Only the number is wanted: how many lines of these entries contain the word "item"?

## RECORD SET

__________

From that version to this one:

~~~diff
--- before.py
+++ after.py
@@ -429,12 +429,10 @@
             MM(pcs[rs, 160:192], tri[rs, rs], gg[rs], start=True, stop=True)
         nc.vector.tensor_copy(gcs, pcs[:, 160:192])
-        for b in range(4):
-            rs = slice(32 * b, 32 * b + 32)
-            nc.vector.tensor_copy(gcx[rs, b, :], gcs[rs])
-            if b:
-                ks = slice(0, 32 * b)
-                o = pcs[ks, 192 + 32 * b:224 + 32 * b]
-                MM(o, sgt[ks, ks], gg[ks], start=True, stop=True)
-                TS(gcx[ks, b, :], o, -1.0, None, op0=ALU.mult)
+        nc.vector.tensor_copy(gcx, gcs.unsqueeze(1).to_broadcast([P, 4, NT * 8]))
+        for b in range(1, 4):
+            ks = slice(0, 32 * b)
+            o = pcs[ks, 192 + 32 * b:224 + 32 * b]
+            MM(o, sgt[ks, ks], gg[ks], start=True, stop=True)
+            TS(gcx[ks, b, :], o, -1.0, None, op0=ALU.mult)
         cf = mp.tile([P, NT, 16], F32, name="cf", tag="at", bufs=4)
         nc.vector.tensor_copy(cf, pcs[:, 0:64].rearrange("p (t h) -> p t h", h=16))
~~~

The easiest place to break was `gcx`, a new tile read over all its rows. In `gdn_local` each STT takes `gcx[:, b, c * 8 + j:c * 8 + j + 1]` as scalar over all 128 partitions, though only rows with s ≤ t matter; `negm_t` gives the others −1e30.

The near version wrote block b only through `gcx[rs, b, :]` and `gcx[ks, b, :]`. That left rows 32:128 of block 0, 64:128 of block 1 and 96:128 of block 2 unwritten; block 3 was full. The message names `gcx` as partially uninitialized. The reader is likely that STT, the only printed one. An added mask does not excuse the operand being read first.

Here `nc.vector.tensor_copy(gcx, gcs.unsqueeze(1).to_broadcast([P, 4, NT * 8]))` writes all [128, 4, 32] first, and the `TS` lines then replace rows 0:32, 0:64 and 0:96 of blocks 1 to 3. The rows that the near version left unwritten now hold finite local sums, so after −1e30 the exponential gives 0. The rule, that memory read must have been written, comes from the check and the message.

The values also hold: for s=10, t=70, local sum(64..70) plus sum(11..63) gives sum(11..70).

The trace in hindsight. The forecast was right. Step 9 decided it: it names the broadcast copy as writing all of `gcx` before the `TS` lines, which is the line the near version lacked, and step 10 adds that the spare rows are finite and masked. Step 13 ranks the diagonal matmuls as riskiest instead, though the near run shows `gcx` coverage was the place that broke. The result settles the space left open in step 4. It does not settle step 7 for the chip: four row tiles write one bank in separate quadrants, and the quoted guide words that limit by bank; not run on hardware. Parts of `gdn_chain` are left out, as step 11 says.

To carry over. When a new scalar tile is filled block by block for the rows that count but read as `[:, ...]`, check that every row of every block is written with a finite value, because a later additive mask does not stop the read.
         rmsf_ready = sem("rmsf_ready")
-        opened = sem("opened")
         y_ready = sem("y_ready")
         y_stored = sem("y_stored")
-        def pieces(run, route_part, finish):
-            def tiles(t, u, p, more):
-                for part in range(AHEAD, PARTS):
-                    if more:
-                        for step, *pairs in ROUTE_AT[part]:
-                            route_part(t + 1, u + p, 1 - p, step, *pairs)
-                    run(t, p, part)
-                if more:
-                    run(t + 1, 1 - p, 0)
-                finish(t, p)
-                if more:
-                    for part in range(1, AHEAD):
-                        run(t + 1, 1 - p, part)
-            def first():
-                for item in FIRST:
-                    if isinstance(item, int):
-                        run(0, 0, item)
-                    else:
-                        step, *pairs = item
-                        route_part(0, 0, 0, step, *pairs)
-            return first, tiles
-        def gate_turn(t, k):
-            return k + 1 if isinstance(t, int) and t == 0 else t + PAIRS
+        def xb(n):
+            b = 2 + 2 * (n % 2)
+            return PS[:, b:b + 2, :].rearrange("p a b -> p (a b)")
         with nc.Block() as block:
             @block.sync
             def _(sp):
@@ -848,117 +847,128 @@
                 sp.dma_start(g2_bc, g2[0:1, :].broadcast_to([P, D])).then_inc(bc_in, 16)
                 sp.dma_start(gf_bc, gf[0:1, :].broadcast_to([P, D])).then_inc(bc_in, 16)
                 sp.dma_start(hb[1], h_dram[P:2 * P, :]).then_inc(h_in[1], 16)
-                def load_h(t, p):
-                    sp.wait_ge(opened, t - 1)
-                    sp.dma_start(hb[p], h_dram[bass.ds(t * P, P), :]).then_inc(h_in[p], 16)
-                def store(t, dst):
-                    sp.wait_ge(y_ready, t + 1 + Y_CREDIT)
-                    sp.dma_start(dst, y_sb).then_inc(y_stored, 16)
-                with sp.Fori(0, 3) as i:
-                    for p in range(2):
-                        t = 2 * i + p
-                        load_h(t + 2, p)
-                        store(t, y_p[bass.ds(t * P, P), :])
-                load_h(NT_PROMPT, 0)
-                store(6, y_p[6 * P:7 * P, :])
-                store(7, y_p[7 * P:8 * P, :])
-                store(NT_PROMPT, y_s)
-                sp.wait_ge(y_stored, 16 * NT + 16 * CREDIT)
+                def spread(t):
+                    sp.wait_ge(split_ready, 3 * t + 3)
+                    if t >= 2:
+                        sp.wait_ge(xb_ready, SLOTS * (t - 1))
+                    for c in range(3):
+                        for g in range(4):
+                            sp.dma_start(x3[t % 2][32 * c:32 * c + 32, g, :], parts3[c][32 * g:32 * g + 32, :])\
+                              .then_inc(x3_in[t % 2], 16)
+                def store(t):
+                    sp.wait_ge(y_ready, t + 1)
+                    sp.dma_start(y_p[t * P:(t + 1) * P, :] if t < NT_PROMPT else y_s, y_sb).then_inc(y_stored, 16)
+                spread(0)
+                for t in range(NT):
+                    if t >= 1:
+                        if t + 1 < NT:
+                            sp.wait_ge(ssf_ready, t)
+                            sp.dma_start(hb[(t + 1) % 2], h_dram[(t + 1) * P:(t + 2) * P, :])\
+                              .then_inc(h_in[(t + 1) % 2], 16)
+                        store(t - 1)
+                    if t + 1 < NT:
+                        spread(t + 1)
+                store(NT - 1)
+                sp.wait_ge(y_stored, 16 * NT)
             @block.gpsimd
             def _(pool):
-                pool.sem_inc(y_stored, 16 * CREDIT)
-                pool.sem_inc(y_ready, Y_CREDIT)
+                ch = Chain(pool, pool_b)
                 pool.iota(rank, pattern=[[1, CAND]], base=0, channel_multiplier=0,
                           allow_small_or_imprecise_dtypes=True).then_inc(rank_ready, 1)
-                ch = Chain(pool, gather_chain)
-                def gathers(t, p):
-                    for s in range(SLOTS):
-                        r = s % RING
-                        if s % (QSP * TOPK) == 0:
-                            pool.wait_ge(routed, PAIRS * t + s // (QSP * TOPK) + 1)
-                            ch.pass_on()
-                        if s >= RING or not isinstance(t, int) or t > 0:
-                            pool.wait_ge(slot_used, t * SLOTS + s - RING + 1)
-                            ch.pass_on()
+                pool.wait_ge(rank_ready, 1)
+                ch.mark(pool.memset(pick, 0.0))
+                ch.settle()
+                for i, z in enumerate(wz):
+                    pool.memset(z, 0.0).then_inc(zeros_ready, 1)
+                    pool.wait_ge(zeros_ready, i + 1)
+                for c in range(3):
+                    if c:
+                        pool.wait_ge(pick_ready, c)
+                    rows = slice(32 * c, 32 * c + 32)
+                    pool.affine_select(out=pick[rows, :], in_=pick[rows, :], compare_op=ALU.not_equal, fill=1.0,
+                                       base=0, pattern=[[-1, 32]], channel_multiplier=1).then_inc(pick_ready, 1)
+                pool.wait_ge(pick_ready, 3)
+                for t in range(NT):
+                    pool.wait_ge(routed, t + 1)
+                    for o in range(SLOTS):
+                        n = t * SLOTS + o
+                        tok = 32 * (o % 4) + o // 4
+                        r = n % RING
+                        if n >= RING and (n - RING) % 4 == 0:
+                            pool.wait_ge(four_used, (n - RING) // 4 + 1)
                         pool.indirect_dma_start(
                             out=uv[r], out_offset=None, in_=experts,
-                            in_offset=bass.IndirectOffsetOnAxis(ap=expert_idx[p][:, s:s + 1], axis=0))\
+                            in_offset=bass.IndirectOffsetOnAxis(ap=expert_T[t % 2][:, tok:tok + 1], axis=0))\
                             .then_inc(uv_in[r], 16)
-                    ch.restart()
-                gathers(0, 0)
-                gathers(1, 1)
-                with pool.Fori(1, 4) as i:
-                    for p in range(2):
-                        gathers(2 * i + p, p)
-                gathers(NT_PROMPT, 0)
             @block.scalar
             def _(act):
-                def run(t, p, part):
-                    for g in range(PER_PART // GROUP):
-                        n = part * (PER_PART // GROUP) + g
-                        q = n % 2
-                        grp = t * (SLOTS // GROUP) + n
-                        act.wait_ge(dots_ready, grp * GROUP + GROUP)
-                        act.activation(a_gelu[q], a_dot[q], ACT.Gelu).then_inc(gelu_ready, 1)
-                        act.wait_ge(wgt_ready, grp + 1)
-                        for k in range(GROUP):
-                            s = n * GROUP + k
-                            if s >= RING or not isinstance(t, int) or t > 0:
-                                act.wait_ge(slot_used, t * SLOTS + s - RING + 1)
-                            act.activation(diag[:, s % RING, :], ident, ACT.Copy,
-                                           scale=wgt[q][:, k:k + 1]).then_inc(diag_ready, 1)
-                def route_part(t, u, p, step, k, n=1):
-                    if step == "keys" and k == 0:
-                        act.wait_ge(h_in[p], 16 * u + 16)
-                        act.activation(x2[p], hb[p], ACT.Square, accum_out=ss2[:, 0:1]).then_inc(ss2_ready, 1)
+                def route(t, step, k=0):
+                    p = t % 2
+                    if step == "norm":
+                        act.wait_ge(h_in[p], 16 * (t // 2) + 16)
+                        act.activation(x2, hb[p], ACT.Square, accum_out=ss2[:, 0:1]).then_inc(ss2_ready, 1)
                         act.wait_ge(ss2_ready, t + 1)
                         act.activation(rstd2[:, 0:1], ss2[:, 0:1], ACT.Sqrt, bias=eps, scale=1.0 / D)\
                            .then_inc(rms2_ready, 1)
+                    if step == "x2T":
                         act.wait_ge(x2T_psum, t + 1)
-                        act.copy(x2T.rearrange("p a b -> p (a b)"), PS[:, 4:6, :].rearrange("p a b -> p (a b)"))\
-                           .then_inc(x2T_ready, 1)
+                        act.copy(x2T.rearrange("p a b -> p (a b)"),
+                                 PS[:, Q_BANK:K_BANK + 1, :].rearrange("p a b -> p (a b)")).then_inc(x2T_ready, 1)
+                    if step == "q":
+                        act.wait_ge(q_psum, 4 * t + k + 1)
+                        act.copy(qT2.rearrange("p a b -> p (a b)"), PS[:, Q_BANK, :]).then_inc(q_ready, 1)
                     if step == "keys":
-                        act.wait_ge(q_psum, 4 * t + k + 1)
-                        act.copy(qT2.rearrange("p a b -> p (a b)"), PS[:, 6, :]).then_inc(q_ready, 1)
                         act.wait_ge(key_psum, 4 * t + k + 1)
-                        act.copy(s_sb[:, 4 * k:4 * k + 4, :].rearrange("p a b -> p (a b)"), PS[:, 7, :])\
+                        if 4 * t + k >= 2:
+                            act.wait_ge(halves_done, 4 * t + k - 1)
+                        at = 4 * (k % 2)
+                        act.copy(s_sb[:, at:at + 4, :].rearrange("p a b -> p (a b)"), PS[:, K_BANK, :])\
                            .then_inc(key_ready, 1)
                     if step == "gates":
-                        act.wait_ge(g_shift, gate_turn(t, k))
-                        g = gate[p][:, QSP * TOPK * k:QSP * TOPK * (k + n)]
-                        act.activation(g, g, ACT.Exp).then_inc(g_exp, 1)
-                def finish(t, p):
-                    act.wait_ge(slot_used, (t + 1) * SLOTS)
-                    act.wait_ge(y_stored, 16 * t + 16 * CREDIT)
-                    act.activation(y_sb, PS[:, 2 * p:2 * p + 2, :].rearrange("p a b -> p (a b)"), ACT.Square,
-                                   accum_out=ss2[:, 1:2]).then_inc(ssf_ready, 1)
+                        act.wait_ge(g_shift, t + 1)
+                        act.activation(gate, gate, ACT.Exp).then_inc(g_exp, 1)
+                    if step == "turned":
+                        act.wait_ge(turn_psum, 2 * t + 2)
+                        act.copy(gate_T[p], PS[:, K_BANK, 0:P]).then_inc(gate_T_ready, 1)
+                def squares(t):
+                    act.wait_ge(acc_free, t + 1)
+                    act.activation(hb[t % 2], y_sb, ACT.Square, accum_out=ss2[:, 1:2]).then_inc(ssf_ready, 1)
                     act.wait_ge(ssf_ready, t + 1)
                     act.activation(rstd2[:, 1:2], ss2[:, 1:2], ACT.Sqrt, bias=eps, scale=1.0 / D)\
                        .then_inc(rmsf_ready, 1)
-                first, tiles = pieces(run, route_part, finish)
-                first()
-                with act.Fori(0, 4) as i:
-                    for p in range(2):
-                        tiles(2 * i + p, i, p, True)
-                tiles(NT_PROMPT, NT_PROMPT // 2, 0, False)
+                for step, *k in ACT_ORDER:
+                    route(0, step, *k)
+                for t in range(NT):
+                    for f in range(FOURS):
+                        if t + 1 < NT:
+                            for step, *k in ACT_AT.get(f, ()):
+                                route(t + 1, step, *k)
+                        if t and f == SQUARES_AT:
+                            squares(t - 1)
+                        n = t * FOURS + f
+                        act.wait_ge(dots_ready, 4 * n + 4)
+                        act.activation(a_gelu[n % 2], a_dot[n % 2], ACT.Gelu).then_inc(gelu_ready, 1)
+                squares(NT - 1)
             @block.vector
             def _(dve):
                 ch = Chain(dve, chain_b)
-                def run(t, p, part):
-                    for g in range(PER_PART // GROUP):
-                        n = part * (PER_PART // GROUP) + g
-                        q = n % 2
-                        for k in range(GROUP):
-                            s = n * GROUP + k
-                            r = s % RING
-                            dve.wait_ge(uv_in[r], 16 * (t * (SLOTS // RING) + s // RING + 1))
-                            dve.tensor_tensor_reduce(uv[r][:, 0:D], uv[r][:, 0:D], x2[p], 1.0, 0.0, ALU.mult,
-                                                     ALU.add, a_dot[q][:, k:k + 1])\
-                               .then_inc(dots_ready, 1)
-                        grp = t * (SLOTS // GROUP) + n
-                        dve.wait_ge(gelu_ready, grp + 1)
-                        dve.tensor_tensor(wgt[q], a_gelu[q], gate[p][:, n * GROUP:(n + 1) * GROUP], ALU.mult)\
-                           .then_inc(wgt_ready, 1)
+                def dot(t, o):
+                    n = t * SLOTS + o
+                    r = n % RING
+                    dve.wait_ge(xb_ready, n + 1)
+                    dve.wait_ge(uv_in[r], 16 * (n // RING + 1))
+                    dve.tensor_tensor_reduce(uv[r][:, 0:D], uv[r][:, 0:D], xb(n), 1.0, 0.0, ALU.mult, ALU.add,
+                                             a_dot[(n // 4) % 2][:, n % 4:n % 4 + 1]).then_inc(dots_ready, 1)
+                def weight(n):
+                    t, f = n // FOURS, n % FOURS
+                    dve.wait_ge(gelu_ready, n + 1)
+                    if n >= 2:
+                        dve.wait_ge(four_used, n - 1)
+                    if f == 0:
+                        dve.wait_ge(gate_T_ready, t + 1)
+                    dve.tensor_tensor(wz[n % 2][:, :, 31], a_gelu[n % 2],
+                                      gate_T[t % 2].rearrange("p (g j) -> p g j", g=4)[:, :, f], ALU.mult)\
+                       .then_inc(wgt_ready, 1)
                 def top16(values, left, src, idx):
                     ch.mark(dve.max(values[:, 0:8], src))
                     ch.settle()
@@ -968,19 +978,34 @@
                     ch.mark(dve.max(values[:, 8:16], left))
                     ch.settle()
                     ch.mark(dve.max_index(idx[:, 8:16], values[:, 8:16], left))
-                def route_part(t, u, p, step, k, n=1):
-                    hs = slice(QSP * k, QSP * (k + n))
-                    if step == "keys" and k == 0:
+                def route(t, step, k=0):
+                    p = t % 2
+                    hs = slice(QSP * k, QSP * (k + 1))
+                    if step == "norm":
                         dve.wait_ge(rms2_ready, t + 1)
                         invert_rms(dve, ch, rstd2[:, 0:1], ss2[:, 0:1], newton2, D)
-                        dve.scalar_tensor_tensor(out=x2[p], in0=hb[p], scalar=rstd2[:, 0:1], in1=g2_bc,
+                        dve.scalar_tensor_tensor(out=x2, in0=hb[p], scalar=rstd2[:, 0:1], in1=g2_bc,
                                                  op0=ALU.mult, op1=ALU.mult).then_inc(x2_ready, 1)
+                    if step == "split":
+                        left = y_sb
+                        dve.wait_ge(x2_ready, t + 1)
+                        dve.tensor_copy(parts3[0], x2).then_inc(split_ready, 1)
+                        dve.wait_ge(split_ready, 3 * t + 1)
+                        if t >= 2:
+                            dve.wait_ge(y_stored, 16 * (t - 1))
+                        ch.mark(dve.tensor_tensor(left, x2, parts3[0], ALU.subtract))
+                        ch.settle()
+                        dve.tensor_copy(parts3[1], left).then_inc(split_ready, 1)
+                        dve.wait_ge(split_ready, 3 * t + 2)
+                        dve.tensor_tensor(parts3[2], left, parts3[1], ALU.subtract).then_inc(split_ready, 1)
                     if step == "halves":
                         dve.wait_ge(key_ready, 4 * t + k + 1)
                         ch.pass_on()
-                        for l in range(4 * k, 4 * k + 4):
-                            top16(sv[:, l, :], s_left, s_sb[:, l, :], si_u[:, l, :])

__________

## TASK RESPONSE
4